**EXERCISE DESCRIPTION**: Return, from the data below, each line that contains the word "between".

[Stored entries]
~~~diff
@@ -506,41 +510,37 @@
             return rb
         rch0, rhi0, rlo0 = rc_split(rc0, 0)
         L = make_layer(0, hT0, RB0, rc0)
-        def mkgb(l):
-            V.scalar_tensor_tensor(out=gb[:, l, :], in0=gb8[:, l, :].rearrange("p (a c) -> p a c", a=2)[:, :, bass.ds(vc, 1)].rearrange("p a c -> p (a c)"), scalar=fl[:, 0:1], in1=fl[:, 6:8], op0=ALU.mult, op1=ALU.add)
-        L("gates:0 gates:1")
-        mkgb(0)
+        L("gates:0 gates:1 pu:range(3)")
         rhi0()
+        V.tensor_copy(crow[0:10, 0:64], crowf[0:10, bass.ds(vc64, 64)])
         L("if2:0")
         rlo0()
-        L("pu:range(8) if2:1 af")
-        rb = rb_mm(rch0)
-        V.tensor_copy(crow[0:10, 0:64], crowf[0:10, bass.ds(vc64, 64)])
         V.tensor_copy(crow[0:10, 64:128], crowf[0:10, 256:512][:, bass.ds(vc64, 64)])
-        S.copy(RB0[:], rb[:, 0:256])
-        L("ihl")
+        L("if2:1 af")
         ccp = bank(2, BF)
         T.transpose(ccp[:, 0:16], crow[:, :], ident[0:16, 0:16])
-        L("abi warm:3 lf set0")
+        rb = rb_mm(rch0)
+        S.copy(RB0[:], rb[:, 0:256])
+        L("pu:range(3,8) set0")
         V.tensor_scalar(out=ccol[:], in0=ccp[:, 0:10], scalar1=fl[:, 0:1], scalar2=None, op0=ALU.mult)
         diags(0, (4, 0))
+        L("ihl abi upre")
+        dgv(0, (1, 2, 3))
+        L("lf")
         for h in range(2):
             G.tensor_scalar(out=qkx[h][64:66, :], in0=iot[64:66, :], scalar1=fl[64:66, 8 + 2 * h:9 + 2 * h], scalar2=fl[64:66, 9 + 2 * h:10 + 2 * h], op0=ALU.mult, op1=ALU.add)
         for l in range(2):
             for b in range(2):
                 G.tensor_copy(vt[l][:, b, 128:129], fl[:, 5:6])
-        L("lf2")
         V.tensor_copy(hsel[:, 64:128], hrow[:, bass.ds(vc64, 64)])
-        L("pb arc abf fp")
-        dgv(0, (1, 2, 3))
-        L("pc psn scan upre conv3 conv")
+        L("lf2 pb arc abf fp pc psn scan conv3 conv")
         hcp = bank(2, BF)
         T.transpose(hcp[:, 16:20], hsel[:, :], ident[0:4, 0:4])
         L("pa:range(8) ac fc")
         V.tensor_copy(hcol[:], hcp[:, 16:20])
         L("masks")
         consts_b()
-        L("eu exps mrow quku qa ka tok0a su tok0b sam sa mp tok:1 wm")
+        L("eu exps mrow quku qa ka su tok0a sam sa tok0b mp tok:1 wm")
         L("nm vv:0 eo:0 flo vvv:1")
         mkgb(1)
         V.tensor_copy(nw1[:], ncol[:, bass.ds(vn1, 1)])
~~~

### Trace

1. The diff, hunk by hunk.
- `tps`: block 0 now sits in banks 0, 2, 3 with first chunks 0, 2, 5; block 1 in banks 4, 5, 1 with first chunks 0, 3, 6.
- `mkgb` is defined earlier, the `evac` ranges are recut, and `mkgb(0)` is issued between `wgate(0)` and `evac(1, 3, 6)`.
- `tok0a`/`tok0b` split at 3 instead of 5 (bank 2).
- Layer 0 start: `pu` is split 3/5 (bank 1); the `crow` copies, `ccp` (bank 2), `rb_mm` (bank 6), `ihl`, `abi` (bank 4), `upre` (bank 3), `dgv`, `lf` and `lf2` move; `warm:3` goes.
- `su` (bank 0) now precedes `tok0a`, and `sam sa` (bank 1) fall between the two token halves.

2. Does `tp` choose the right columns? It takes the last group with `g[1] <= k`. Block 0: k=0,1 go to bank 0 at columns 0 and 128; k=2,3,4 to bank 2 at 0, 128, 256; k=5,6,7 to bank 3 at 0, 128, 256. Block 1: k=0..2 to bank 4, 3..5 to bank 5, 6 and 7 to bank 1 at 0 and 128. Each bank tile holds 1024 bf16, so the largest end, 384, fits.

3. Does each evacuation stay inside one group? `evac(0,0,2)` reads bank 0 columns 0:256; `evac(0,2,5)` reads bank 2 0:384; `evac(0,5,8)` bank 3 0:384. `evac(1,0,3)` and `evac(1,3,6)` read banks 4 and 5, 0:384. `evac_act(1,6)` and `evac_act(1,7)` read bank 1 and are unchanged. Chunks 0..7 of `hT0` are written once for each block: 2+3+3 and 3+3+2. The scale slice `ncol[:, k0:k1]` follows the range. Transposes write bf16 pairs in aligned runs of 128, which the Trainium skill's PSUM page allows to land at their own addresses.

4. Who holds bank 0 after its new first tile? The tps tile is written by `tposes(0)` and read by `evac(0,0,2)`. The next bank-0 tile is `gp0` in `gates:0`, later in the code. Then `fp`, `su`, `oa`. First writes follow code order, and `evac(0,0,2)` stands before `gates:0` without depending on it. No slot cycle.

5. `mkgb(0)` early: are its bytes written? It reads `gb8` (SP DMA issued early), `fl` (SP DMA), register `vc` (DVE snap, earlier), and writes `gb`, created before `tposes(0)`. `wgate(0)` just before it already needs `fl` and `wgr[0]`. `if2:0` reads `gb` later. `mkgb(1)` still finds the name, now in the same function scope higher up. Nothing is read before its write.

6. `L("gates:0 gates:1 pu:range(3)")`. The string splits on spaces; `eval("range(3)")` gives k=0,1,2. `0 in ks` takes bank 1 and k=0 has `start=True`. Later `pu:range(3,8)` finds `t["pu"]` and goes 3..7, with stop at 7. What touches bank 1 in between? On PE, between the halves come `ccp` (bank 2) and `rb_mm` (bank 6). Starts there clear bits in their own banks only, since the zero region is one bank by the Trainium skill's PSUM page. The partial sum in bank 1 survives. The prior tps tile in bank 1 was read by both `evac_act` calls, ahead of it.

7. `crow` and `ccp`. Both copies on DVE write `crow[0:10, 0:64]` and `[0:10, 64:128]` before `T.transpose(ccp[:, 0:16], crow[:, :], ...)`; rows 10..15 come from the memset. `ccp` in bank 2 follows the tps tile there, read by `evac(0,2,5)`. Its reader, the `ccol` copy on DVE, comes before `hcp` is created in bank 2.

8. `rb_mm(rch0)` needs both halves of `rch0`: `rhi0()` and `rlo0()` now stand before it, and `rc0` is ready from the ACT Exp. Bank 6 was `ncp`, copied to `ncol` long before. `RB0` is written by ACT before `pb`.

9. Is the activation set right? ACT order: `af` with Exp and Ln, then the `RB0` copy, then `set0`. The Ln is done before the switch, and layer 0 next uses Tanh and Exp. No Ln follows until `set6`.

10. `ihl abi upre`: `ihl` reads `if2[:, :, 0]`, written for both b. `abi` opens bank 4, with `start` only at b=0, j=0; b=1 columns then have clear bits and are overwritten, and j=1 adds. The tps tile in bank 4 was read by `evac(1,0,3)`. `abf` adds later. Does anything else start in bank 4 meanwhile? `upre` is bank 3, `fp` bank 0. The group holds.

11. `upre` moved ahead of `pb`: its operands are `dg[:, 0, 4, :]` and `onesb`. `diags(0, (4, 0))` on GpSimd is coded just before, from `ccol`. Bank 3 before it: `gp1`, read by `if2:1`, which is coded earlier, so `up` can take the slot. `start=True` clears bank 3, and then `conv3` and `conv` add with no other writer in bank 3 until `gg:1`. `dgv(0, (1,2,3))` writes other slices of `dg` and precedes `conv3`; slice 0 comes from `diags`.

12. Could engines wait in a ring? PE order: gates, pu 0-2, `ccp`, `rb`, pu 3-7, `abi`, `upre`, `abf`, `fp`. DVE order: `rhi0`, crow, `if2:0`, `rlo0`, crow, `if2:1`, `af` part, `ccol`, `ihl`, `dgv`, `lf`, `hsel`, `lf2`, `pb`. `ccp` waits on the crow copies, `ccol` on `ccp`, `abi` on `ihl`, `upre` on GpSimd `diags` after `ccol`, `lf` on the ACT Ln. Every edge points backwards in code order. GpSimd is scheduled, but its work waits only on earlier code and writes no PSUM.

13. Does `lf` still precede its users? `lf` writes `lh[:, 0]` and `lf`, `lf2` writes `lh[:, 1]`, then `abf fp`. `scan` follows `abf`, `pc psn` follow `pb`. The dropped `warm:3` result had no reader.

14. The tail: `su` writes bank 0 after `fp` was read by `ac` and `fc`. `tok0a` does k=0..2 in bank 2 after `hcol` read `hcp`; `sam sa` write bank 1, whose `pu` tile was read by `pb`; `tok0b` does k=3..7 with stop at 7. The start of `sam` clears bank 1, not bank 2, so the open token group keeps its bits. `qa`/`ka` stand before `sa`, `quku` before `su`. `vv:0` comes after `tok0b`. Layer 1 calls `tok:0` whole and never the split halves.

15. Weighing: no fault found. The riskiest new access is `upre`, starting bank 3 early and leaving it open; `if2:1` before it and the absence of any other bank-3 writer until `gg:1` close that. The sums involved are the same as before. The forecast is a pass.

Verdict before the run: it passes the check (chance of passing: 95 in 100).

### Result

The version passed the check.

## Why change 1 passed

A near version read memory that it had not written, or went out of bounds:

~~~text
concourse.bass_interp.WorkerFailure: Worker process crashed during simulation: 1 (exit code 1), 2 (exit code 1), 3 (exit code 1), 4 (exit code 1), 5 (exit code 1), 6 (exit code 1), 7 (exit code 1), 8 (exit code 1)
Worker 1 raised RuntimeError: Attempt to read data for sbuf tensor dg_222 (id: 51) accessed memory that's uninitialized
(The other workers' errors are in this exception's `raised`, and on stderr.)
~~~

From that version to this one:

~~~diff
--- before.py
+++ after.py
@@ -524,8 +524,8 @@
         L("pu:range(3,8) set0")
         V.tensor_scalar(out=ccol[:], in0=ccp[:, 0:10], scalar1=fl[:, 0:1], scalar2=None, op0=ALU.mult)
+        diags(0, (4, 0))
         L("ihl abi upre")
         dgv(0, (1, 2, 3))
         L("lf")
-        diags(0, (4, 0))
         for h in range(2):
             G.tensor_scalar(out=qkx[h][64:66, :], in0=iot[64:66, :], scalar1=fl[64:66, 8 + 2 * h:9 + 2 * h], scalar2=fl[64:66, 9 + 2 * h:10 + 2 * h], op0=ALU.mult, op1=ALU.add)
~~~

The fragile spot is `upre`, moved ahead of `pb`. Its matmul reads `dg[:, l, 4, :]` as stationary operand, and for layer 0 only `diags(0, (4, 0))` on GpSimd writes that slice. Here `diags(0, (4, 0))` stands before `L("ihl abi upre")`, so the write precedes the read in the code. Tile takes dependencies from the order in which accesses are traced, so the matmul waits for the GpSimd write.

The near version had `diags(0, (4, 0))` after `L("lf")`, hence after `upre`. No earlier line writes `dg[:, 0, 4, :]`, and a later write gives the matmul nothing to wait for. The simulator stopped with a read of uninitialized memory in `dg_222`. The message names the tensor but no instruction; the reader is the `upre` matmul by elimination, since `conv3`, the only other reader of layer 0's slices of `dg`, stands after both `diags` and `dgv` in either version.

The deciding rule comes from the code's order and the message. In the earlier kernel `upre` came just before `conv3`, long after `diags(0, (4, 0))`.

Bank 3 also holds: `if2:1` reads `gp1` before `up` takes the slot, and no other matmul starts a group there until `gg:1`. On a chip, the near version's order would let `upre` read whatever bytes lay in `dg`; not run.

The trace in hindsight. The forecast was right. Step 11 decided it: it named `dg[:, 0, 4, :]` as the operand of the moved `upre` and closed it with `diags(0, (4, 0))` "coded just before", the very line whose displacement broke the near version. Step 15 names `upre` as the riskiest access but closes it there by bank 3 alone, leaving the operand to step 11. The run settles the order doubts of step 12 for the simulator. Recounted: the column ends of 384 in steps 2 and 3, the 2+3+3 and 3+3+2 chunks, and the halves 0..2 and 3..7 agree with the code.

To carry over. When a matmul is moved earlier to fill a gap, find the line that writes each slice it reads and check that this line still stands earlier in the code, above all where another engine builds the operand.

--

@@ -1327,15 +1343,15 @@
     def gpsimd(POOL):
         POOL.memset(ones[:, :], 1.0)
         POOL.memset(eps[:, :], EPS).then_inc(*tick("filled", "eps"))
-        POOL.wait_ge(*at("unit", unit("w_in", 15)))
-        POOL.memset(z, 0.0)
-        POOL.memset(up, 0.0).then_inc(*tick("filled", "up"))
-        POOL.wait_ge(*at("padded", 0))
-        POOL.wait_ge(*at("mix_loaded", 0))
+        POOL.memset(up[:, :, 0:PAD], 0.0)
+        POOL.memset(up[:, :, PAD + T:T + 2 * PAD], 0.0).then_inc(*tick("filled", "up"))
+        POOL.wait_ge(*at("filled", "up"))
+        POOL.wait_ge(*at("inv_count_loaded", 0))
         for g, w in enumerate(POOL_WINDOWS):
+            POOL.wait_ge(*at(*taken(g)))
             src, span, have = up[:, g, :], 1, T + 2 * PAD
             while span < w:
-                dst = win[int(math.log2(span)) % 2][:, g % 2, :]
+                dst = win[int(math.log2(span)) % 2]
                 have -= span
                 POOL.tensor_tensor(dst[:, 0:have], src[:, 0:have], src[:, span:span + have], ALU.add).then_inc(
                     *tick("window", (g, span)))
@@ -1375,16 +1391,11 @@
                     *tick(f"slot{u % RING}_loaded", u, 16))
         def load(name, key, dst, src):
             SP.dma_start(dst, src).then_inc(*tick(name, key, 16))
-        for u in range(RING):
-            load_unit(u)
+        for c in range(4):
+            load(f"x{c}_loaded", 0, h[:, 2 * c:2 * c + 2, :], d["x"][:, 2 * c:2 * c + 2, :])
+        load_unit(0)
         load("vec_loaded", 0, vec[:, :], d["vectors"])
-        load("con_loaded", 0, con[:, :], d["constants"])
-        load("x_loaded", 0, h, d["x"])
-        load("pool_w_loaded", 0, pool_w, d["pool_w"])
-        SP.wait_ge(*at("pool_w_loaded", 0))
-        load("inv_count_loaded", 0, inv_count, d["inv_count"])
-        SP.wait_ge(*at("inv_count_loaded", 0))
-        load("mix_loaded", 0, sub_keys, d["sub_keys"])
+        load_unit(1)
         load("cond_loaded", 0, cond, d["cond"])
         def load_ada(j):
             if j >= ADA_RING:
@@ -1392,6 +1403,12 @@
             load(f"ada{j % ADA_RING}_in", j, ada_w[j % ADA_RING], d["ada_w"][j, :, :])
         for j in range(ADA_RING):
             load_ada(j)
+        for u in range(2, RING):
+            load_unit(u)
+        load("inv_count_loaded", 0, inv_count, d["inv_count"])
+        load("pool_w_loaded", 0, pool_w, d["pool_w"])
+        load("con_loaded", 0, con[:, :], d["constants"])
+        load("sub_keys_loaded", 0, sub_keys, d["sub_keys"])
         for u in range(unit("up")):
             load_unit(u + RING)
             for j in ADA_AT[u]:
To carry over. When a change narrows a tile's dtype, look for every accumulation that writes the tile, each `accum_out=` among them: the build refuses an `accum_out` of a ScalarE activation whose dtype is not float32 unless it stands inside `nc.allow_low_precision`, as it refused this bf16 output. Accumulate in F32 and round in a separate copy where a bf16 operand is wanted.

**WRITTEN SOLUTION**:
- `mkgb` is defined earlier, the `evac` ranges are recut, and `mkgb(0)` is issued between `wgate(0)` and `evac(1, 3, 6)`.
- `su` (bank 0) now precedes `tok0a`, and `sam sa` (bank 1) fall between the two token halves.
6. `L("gates:0 gates:1 pu:range(3)")`. The string splits on spaces; `eval("range(3)")` gives k=0,1,2. `0 in ks` takes bank 1 and k=0 has `start=True`. Later `pu:range(3,8)` finds `t["pu"]` and goes 3..7, with stop at 7. What touches bank 1 in between? On PE, between the halves come `ccp` (bank 2) and `rb_mm` (bank 6). Starts there clear bits in their own banks only, since the zero region is one bank by the Trainium skill's PSUM page. The partial sum in bank 1 survives. The prior tps tile in bank 1 was read by both `evac_act` calls, ahead of it.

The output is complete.